**Goal of the exercise:** The entries that follow need to be returned without any alteration.

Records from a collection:

______________________________

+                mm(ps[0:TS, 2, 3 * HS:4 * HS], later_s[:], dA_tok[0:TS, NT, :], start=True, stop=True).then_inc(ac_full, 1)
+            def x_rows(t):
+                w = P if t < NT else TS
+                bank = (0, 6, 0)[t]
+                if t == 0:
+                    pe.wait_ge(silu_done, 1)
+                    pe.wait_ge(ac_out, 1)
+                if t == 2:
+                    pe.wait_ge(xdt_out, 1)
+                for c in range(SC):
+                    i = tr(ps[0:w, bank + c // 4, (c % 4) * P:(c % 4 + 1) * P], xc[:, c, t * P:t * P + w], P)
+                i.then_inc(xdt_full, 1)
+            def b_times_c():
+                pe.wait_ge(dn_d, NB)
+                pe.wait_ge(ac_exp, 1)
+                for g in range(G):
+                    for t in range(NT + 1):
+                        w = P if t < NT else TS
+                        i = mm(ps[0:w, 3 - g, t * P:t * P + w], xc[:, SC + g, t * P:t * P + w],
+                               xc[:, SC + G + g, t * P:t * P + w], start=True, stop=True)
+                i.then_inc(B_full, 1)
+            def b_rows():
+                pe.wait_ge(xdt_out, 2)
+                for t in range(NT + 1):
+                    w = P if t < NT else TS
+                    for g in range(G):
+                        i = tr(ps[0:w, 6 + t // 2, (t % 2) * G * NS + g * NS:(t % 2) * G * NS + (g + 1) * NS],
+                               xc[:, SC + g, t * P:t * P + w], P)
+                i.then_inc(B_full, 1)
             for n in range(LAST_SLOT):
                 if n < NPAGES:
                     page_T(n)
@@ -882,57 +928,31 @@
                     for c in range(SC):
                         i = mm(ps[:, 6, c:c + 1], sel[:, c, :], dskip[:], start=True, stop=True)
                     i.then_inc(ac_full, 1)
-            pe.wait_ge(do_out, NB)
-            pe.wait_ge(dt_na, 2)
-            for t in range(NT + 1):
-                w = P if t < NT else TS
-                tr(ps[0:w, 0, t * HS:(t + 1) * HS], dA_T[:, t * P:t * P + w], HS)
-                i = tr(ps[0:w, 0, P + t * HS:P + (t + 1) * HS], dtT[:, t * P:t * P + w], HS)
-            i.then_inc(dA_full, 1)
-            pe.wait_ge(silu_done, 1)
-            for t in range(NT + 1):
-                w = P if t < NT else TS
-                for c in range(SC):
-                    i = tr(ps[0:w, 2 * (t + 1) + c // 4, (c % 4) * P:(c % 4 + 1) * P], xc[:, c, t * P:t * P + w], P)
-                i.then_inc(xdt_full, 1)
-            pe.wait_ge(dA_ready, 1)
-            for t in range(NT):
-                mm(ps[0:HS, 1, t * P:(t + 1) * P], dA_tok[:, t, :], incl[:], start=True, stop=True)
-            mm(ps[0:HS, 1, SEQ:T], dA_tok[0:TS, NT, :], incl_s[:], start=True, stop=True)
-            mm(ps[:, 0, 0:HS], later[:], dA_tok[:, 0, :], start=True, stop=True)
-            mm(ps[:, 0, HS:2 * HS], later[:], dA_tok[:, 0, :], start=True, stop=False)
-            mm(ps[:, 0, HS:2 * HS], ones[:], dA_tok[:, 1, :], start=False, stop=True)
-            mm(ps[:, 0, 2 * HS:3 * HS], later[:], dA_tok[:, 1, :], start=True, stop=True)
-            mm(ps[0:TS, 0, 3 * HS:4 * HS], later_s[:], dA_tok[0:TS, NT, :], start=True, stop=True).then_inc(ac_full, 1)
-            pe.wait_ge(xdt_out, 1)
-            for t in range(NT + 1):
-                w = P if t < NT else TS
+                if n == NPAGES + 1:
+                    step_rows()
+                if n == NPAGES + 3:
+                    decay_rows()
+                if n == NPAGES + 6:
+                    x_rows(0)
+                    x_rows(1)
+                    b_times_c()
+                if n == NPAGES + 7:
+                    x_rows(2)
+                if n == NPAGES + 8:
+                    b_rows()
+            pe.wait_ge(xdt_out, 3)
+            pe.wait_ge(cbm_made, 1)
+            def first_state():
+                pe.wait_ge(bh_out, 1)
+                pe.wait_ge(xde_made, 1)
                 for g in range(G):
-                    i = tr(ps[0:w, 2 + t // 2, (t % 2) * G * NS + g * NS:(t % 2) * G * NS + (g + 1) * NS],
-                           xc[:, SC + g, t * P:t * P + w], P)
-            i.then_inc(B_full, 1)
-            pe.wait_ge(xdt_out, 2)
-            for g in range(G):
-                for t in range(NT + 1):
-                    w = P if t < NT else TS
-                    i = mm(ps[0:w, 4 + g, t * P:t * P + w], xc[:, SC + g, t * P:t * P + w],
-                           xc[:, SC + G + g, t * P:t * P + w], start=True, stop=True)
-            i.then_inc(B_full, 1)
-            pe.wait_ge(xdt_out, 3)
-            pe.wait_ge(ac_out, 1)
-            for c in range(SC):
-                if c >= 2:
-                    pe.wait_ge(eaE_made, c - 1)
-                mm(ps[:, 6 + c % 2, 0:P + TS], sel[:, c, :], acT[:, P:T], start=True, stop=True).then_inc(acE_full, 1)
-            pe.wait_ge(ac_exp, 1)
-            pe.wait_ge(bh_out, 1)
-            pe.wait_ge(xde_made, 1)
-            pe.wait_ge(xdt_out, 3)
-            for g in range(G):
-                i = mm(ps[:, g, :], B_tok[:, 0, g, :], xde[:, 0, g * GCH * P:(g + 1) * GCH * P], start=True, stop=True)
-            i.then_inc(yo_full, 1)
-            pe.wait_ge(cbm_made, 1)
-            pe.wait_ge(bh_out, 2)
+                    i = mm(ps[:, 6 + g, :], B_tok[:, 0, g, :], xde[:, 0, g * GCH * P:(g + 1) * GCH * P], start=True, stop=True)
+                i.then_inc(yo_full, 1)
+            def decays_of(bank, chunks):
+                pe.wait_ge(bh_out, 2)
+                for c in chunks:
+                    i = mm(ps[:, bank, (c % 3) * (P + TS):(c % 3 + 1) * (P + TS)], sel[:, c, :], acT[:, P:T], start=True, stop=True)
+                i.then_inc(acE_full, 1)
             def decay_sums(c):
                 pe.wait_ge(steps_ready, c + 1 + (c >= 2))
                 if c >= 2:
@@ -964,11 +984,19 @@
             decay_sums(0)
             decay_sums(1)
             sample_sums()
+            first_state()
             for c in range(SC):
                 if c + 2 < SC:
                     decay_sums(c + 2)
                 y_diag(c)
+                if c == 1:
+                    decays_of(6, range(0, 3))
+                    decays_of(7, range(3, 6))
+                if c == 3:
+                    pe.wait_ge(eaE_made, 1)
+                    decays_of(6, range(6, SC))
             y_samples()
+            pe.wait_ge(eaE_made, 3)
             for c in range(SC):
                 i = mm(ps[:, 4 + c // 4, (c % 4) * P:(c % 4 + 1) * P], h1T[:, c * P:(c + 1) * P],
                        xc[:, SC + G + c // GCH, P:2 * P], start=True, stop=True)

______________________________

**Task response:**
+                mm(ps[0:TS, 2, 3 * HS:4 * HS], later_s[:], dA_tok[0:TS, NT, :], start=True, stop=True).then_inc(ac_full, 1)
+            def x_rows(t):
+                w = P if t < NT else TS
+                bank = (0, 6, 0)[t]
+                if t == 0:
+                    pe.wait_ge(silu_done, 1)
+                    pe.wait_ge(ac_out, 1)
+                if t == 2:
+                    pe.wait_ge(xdt_out, 1)
+                for c in range(SC):
+                    i = tr(ps[0:w, bank + c // 4, (c % 4) * P:(c % 4 + 1) * P], xc[:, c, t * P:t * P + w], P)
+                i.then_inc(xdt_full, 1)
+            def b_times_c():
+                pe.wait_ge(dn_d, NB)
+                pe.wait_ge(ac_exp, 1)
+                for g in range(G):
+                    for t in range(NT + 1):
+                        w = P if t < NT else TS
+                        i = mm(ps[0:w, 3 - g, t * P:t * P + w], xc[:, SC + g, t * P:t * P + w],
+                               xc[:, SC + G + g, t * P:t * P + w], start=True, stop=True)
+                i.then_inc(B_full, 1)
+            def b_rows():
+                pe.wait_ge(xdt_out, 2)
+                for t in range(NT + 1):
+                    w = P if t < NT else TS
+                    for g in range(G):
+                        i = tr(ps[0:w, 6 + t // 2, (t % 2) * G * NS + g * NS:(t % 2) * G * NS + (g + 1) * NS],
+                               xc[:, SC + g, t * P:t * P + w], P)
+                i.then_inc(B_full, 1)
             for n in range(LAST_SLOT):
                 if n < NPAGES:
                     page_T(n)
@@ -882,57 +928,31 @@
                     for c in range(SC):
                         i = mm(ps[:, 6, c:c + 1], sel[:, c, :], dskip[:], start=True, stop=True)
                     i.then_inc(ac_full, 1)
-            pe.wait_ge(do_out, NB)
-            pe.wait_ge(dt_na, 2)
-            for t in range(NT + 1):
-                w = P if t < NT else TS
-                tr(ps[0:w, 0, t * HS:(t + 1) * HS], dA_T[:, t * P:t * P + w], HS)
-                i = tr(ps[0:w, 0, P + t * HS:P + (t + 1) * HS], dtT[:, t * P:t * P + w], HS)
-            i.then_inc(dA_full, 1)
-            pe.wait_ge(silu_done, 1)
-            for t in range(NT + 1):
-                w = P if t < NT else TS
-                for c in range(SC):
-                    i = tr(ps[0:w, 2 * (t + 1) + c // 4, (c % 4) * P:(c % 4 + 1) * P], xc[:, c, t * P:t * P + w], P)
-                i.then_inc(xdt_full, 1)
-            pe.wait_ge(dA_ready, 1)
-            for t in range(NT):
-                mm(ps[0:HS, 1, t * P:(t + 1) * P], dA_tok[:, t, :], incl[:], start=True, stop=True)
-            mm(ps[0:HS, 1, SEQ:T], dA_tok[0:TS, NT, :], incl_s[:], start=True, stop=True)
-            mm(ps[:, 0, 0:HS], later[:], dA_tok[:, 0, :], start=True, stop=True)
-            mm(ps[:, 0, HS:2 * HS], later[:], dA_tok[:, 0, :], start=True, stop=False)
-            mm(ps[:, 0, HS:2 * HS], ones[:], dA_tok[:, 1, :], start=False, stop=True)
-            mm(ps[:, 0, 2 * HS:3 * HS], later[:], dA_tok[:, 1, :], start=True, stop=True)
-            mm(ps[0:TS, 0, 3 * HS:4 * HS], later_s[:], dA_tok[0:TS, NT, :], start=True, stop=True).then_inc(ac_full, 1)
-            pe.wait_ge(xdt_out, 1)
-            for t in range(NT + 1):
-                w = P if t < NT else TS
+                if n == NPAGES + 1:
+                    step_rows()
+                if n == NPAGES + 3:
+                    decay_rows()
+                if n == NPAGES + 6:
+                    x_rows(0)
+                    x_rows(1)
+                    b_times_c()
+                if n == NPAGES + 7:
+                    x_rows(2)
+                if n == NPAGES + 8:
+                    b_rows()
+            pe.wait_ge(xdt_out, 3)
+            pe.wait_ge(cbm_made, 1)
+            def first_state():
+                pe.wait_ge(bh_out, 1)
+                pe.wait_ge(xde_made, 1)
                 for g in range(G):
-                    i = tr(ps[0:w, 2 + t // 2, (t % 2) * G * NS + g * NS:(t % 2) * G * NS + (g + 1) * NS],
-                           xc[:, SC + g, t * P:t * P + w], P)
-            i.then_inc(B_full, 1)
-            pe.wait_ge(xdt_out, 2)
-            for g in range(G):
-                for t in range(NT + 1):
-                    w = P if t < NT else TS
-                    i = mm(ps[0:w, 4 + g, t * P:t * P + w], xc[:, SC + g, t * P:t * P + w],
-                           xc[:, SC + G + g, t * P:t * P + w], start=True, stop=True)
-            i.then_inc(B_full, 1)
-            pe.wait_ge(xdt_out, 3)
-            pe.wait_ge(ac_out, 1)
-            for c in range(SC):
-                if c >= 2:
-                    pe.wait_ge(eaE_made, c - 1)
-                mm(ps[:, 6 + c % 2, 0:P + TS], sel[:, c, :], acT[:, P:T], start=True, stop=True).then_inc(acE_full, 1)
-            pe.wait_ge(ac_exp, 1)
-            pe.wait_ge(bh_out, 1)
-            pe.wait_ge(xde_made, 1)
-            pe.wait_ge(xdt_out, 3)
-            for g in range(G):
-                i = mm(ps[:, g, :], B_tok[:, 0, g, :], xde[:, 0, g * GCH * P:(g + 1) * GCH * P], start=True, stop=True)
-            i.then_inc(yo_full, 1)
-            pe.wait_ge(cbm_made, 1)
-            pe.wait_ge(bh_out, 2)
+                    i = mm(ps[:, 6 + g, :], B_tok[:, 0, g, :], xde[:, 0, g * GCH * P:(g + 1) * GCH * P], start=True, stop=True)
+                i.then_inc(yo_full, 1)
+            def decays_of(bank, chunks):
+                pe.wait_ge(bh_out, 2)
+                for c in chunks:
+                    i = mm(ps[:, bank, (c % 3) * (P + TS):(c % 3 + 1) * (P + TS)], sel[:, c, :], acT[:, P:T], start=True, stop=True)
+                i.then_inc(acE_full, 1)
             def decay_sums(c):
                 pe.wait_ge(steps_ready, c + 1 + (c >= 2))
                 if c >= 2:
@@ -964,11 +984,19 @@
             decay_sums(0)
             decay_sums(1)
             sample_sums()
+            first_state()
             for c in range(SC):
                 if c + 2 < SC:
                     decay_sums(c + 2)
                 y_diag(c)
+                if c == 1:
+                    decays_of(6, range(0, 3))
+                    decays_of(7, range(3, 6))
+                if c == 3:
+                    pe.wait_ge(eaE_made, 1)
+                    decays_of(6, range(6, SC))
             y_samples()
+            pe.wait_ge(eaE_made, 3)
             for c in range(SC):
                 i = mm(ps[:, 4 + c // 4, (c % 4) * P:(c % 4 + 1) * P], h1T[:, c * P:(c + 1) * P],
                        xc[:, SC + G + c // GCH, P:2 * P], start=True, stop=True)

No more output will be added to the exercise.